_Task item_.
Set down exactly the lines of the records from the top to the line containing "DEC_SEQ = 16"; include both.

### Data to use ###

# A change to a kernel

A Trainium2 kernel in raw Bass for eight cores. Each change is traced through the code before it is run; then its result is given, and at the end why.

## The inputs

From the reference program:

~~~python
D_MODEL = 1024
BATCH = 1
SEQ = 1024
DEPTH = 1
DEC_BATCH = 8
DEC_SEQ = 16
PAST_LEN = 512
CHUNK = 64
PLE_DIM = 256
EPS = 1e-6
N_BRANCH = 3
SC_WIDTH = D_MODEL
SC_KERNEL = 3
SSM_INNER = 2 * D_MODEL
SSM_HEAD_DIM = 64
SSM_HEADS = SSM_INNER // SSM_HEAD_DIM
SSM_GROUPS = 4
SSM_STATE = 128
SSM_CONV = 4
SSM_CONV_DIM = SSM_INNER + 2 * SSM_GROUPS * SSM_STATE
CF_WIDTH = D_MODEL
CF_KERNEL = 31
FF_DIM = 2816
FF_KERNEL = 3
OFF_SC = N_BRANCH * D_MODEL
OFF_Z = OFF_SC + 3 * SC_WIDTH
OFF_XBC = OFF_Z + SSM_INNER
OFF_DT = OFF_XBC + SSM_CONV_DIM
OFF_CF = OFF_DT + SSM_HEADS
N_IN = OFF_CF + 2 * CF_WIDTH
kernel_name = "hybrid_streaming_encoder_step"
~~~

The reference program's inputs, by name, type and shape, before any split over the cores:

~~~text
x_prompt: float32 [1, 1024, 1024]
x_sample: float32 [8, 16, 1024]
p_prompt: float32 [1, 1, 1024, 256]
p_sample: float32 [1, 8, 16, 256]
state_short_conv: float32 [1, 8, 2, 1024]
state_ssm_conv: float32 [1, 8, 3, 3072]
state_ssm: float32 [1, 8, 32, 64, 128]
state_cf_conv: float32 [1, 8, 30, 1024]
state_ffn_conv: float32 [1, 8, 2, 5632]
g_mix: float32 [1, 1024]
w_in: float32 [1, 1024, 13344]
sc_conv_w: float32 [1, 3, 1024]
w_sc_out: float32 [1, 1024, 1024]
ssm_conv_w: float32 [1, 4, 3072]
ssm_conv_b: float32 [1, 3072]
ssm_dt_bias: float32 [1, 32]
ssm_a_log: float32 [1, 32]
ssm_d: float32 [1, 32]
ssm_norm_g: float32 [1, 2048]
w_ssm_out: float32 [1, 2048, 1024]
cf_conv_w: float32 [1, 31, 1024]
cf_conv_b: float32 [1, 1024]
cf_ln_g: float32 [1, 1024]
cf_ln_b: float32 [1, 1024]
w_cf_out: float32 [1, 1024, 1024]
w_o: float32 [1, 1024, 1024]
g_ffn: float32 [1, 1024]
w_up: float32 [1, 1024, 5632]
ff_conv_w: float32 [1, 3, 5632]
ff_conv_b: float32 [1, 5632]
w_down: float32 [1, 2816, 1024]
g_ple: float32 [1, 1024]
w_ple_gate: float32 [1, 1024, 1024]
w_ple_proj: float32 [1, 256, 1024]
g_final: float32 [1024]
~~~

###

_Your response_.
# A change to a kernel

A Trainium2 kernel in raw Bass for eight cores. Each change is traced through the code before it is run; then its result is given, and at the end why.

## The inputs

From the reference program:

~~~python
D_MODEL = 1024
BATCH = 1
SEQ = 1024
DEPTH = 1
DEC_BATCH = 8
DEC_SEQ = 16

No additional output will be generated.